:: TASK TO CARRY OUT ::
Please give back only the lines below from the one containing "return (xc *" to the one containing "vb = v * beta[..., None]", each repeated word for word, both ends included.
*** DATA EXTRACTS ***
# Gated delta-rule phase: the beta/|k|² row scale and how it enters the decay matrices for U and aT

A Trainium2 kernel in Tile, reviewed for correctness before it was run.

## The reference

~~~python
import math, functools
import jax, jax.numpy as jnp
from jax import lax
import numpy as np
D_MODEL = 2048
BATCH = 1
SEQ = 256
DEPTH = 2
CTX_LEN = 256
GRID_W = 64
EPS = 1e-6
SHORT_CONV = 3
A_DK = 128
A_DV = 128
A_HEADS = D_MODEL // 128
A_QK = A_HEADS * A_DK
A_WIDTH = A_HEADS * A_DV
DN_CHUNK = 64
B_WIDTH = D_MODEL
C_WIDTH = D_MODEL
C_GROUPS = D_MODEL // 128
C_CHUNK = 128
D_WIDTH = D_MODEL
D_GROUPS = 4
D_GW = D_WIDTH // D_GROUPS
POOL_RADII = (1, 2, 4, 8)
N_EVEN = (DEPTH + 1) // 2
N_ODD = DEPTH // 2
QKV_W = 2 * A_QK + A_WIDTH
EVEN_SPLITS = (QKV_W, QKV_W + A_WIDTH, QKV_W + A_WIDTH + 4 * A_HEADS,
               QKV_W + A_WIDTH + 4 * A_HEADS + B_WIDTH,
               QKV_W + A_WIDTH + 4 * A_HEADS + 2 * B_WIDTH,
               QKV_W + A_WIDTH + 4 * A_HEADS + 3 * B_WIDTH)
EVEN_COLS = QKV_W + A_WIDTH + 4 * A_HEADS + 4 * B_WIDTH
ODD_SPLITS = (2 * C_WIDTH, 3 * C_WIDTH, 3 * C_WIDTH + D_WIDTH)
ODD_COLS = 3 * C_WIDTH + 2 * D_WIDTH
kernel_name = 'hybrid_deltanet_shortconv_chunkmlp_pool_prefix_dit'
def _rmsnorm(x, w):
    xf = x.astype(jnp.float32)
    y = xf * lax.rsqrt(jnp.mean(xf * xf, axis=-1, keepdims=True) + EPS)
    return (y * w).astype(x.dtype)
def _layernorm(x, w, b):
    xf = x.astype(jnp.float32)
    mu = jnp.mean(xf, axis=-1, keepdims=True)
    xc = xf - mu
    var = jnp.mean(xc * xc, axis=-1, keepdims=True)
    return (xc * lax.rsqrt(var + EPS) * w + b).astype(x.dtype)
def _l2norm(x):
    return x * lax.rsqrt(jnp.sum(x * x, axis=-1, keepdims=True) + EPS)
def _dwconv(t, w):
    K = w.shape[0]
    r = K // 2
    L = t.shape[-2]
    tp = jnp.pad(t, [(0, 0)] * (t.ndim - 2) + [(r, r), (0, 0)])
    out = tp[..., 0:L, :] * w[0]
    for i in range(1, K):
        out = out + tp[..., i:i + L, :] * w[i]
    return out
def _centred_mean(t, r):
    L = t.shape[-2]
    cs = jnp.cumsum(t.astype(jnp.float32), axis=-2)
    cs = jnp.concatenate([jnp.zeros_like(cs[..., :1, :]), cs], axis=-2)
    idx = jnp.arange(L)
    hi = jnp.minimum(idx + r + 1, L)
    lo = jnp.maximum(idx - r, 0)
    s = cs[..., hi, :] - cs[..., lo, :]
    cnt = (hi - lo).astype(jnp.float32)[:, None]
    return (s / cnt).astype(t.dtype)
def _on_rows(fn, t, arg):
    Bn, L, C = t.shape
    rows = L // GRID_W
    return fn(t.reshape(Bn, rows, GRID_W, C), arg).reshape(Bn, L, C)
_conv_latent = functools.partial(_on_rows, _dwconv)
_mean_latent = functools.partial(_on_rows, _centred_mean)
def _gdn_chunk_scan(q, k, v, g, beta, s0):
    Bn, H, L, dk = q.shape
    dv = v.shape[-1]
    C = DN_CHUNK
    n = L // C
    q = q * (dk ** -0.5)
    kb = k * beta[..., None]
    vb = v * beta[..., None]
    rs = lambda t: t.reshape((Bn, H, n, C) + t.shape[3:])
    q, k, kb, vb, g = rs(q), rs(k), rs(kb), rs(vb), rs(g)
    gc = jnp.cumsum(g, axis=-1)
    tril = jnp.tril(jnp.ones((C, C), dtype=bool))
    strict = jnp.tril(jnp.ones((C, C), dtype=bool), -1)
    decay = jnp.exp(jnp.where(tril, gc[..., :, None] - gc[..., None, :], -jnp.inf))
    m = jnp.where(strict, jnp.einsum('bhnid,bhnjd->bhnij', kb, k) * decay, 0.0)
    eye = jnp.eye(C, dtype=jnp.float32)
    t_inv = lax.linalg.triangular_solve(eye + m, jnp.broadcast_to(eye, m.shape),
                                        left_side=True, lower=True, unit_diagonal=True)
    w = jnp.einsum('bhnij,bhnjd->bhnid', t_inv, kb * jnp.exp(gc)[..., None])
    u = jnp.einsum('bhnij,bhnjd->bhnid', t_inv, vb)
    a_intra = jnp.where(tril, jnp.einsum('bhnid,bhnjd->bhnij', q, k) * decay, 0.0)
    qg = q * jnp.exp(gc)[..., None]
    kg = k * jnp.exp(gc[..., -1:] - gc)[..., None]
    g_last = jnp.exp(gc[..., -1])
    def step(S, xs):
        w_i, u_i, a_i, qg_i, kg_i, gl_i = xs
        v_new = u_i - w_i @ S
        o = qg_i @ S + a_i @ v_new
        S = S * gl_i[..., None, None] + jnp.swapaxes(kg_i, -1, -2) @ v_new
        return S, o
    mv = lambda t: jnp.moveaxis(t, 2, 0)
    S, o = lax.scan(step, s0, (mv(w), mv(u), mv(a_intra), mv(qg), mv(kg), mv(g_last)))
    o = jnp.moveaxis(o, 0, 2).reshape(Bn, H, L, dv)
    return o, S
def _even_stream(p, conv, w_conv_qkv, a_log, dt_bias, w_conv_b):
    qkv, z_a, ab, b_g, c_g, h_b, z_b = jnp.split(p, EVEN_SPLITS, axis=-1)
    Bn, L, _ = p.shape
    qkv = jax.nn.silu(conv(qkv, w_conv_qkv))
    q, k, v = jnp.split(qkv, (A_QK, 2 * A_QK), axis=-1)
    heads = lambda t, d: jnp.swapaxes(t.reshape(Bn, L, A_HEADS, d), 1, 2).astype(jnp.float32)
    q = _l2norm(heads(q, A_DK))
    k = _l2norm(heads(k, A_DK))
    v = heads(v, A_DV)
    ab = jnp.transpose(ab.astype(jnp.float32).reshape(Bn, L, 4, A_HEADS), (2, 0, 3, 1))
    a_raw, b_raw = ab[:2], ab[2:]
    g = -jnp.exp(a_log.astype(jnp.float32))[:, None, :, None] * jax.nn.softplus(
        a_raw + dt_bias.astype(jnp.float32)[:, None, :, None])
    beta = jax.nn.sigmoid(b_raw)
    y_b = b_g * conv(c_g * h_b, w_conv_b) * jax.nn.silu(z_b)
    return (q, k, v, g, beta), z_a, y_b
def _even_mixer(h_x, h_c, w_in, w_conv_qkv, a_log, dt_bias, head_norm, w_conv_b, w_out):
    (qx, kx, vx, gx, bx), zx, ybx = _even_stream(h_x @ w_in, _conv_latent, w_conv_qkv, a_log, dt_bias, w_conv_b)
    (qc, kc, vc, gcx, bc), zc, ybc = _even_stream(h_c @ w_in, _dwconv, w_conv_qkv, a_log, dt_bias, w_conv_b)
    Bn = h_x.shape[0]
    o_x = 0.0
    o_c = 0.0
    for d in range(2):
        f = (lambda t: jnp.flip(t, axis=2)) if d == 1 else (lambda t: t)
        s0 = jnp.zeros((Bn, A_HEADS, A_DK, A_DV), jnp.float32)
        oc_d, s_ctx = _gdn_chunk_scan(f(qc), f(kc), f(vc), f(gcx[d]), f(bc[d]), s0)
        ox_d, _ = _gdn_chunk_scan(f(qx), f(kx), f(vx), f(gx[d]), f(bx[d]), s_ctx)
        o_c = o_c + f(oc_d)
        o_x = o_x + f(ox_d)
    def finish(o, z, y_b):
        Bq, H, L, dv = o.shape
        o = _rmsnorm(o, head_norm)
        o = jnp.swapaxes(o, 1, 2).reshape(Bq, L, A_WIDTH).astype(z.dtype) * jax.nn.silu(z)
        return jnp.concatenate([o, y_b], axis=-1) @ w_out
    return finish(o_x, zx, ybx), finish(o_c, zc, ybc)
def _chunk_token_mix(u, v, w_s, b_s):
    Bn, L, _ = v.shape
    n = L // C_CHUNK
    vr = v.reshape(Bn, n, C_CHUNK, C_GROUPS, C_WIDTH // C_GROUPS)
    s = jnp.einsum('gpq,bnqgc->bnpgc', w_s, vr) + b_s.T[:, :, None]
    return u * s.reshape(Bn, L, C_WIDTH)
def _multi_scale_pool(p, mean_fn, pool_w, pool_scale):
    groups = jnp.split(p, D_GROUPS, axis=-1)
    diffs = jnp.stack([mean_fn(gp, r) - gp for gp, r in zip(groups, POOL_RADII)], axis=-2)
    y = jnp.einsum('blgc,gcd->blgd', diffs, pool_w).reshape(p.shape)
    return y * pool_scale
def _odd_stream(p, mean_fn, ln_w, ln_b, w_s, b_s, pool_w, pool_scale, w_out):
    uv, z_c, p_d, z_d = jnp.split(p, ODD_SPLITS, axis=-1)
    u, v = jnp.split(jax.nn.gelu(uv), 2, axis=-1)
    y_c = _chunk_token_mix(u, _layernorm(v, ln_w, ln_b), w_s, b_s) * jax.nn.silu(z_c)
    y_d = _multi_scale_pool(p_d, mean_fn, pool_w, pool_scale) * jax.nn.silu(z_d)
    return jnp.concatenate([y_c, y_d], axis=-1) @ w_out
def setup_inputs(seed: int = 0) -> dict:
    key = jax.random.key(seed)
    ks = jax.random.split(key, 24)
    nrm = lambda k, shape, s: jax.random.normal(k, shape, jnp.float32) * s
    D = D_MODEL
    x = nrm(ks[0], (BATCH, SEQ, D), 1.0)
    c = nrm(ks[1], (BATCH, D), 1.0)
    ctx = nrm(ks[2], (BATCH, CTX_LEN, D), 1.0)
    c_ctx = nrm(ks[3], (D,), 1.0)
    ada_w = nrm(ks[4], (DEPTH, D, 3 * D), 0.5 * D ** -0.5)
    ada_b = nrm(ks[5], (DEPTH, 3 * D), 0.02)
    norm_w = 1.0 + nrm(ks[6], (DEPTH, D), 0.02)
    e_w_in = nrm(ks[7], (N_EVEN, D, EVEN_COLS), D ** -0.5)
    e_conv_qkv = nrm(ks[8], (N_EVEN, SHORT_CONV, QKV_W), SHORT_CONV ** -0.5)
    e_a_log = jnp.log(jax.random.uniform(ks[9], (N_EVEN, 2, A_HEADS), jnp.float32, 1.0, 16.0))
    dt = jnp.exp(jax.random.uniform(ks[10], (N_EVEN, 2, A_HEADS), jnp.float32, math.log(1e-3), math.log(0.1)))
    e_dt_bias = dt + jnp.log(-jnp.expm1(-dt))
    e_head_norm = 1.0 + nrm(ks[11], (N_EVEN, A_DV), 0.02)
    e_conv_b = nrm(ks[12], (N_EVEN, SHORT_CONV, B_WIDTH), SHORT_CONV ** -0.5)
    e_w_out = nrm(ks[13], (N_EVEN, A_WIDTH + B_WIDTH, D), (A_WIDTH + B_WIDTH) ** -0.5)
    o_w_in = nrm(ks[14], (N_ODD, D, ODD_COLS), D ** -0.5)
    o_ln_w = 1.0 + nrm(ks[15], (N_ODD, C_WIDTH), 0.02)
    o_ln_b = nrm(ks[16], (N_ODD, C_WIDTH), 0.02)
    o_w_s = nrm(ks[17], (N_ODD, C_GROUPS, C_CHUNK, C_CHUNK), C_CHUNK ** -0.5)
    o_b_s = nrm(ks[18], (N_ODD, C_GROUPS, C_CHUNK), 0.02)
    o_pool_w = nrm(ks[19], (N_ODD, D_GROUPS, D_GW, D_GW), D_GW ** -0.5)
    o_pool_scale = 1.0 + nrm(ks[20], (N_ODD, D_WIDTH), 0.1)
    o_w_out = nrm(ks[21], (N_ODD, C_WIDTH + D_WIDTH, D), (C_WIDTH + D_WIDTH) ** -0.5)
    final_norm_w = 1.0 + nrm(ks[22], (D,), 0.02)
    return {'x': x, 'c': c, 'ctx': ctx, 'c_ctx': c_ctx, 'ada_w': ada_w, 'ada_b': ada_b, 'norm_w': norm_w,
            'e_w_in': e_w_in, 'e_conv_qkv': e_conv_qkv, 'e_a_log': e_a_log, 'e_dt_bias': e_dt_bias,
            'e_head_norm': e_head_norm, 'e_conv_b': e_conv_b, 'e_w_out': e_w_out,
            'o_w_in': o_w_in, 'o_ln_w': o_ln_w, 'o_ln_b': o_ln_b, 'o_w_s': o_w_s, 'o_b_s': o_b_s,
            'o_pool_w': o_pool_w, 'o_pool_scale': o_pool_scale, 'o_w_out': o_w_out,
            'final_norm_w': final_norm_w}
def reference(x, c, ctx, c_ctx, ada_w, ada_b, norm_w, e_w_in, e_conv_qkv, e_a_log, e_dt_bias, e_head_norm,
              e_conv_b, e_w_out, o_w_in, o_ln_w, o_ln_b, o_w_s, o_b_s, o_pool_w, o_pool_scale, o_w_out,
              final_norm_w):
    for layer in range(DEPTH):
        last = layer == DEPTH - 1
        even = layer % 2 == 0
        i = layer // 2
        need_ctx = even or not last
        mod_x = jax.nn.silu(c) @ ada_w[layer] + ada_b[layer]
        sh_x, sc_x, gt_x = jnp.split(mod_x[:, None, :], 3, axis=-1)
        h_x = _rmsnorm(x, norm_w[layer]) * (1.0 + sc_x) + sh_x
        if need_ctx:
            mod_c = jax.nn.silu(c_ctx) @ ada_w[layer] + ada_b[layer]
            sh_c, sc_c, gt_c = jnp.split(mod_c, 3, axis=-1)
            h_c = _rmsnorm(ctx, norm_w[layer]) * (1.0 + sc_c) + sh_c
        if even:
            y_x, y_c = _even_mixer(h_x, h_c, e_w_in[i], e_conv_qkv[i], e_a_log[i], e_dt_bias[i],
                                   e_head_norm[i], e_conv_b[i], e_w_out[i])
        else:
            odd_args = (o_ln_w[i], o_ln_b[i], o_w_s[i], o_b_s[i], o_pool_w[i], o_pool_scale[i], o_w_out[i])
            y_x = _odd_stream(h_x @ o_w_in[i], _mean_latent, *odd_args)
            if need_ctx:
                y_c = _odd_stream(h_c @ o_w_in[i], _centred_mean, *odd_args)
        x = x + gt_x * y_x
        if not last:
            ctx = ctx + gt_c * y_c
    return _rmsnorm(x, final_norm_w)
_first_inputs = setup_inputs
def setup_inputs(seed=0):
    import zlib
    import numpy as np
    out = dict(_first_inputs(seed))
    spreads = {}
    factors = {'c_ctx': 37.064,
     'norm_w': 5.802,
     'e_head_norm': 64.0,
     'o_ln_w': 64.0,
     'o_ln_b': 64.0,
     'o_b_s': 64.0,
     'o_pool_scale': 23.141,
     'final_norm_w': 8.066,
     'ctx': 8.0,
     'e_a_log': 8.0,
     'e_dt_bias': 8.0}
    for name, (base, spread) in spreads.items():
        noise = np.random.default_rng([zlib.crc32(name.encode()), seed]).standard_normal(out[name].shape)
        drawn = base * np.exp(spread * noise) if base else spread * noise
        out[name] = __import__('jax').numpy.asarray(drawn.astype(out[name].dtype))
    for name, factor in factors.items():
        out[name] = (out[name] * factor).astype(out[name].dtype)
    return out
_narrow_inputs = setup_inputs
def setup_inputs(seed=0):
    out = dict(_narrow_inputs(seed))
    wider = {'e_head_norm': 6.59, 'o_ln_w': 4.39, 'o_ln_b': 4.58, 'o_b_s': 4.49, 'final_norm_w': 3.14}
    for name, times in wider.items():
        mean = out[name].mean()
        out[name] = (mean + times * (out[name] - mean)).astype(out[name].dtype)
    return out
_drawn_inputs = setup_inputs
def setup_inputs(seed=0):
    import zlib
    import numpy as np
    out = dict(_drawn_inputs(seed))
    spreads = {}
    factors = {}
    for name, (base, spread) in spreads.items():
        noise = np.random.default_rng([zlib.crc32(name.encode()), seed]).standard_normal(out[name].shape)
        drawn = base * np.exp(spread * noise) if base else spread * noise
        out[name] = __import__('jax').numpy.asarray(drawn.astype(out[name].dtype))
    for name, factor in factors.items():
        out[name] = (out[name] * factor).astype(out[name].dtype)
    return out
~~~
*** End of DATA EXTRACTS ***
:: RESPONSE ::
    return (xc * lax.rsqrt(var + EPS) * w + b).astype(x.dtype)
def _l2norm(x):
    return x * lax.rsqrt(jnp.sum(x * x, axis=-1, keepdims=True) + EPS)
def _dwconv(t, w):
    K = w.shape[0]
    r = K // 2
    L = t.shape[-2]
    tp = jnp.pad(t, [(0, 0)] * (t.ndim - 2) + [(r, r), (0, 0)])
    out = tp[..., 0:L, :] * w[0]
    for i in range(1, K):
        out = out + tp[..., i:i + L, :] * w[i]
    return out
def _centred_mean(t, r):
    L = t.shape[-2]
    cs = jnp.cumsum(t.astype(jnp.float32), axis=-2)
    cs = jnp.concatenate([jnp.zeros_like(cs[..., :1, :]), cs], axis=-2)
    idx = jnp.arange(L)
    hi = jnp.minimum(idx + r + 1, L)
    lo = jnp.maximum(idx - r, 0)
    s = cs[..., hi, :] - cs[..., lo, :]
    cnt = (hi - lo).astype(jnp.float32)[:, None]
    return (s / cnt).astype(t.dtype)
def _on_rows(fn, t, arg):
    Bn, L, C = t.shape
    rows = L // GRID_W
    return fn(t.reshape(Bn, rows, GRID_W, C), arg).reshape(Bn, L, C)
_conv_latent = functools.partial(_on_rows, _dwconv)
_mean_latent = functools.partial(_on_rows, _centred_mean)
def _gdn_chunk_scan(q, k, v, g, beta, s0):
    Bn, H, L, dk = q.shape
    dv = v.shape[-1]
    C = DN_CHUNK
    n = L // C
    q = q * (dk ** -0.5)
    kb = k * beta[..., None]
    vb = v * beta[..., None]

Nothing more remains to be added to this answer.